[[ Raw data, beginning ]]
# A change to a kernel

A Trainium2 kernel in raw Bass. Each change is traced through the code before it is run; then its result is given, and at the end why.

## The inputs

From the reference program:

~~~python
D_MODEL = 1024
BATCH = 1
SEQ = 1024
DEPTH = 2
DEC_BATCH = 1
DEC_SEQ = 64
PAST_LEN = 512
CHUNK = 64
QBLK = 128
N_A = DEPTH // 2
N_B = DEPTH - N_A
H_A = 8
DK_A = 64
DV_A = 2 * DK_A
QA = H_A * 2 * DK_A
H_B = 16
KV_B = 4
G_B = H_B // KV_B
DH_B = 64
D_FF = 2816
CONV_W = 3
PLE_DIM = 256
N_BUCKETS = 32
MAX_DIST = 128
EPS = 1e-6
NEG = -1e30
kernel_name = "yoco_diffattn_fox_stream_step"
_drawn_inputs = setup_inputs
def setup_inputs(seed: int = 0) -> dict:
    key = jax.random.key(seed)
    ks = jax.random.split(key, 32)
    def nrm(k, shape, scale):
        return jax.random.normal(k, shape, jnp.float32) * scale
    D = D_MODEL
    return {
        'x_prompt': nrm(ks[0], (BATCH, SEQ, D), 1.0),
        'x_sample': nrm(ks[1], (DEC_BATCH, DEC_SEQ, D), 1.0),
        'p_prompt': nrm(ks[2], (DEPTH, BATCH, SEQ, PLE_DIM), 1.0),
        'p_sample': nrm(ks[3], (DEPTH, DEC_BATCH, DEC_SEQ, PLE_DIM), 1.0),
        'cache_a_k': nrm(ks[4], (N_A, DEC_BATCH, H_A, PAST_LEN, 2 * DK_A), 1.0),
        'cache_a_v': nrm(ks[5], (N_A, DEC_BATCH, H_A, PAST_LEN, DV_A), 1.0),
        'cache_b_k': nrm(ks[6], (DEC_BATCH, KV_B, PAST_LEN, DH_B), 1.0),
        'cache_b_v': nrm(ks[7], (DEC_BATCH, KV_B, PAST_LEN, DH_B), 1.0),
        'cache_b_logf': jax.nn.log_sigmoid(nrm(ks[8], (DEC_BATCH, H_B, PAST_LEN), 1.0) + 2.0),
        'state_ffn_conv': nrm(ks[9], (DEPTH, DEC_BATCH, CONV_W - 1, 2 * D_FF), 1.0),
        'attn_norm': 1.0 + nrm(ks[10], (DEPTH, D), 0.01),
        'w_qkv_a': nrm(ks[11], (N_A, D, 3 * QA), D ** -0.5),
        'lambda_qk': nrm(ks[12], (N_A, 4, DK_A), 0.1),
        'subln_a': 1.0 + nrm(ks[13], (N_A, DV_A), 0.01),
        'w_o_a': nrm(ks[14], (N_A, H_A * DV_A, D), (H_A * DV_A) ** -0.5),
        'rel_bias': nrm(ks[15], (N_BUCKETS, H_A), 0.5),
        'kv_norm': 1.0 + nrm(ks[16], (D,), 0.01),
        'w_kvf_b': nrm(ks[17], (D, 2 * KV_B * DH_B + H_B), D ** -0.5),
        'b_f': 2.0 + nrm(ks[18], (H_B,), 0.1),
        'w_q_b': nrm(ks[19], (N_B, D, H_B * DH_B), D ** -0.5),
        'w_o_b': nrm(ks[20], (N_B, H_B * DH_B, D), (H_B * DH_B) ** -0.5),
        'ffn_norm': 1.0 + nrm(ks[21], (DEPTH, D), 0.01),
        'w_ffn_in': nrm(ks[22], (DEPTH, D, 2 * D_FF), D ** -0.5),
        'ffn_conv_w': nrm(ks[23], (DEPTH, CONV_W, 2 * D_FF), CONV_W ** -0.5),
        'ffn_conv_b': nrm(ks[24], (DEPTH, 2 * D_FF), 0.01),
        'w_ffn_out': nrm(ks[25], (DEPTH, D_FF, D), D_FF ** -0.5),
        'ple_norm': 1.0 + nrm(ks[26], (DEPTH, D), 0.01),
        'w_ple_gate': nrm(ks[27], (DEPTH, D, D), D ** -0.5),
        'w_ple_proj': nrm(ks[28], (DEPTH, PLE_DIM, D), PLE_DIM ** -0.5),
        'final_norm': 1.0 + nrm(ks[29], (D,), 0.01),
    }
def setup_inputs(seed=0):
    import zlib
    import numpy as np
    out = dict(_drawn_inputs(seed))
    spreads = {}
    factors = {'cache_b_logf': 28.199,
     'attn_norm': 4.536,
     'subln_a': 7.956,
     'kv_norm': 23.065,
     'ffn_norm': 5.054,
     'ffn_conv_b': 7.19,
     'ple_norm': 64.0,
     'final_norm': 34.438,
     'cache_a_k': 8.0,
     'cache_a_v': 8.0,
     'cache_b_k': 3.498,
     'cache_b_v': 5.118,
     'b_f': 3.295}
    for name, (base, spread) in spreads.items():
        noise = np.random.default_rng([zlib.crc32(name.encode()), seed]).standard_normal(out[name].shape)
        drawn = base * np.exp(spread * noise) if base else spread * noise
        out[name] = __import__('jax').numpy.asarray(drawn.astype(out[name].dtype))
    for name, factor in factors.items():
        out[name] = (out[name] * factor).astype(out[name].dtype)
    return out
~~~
[[ Raw data, end ]]
• Required work: Return all lines above that mention the word "random".

• The completed task:
    key = jax.random.key(seed)
    ks = jax.random.split(key, 32)
        return jax.random.normal(k, shape, jnp.float32) * scale
        noise = np.random.default_rng([zlib.crc32(name.encode()), seed]).standard_normal(out[name].shape)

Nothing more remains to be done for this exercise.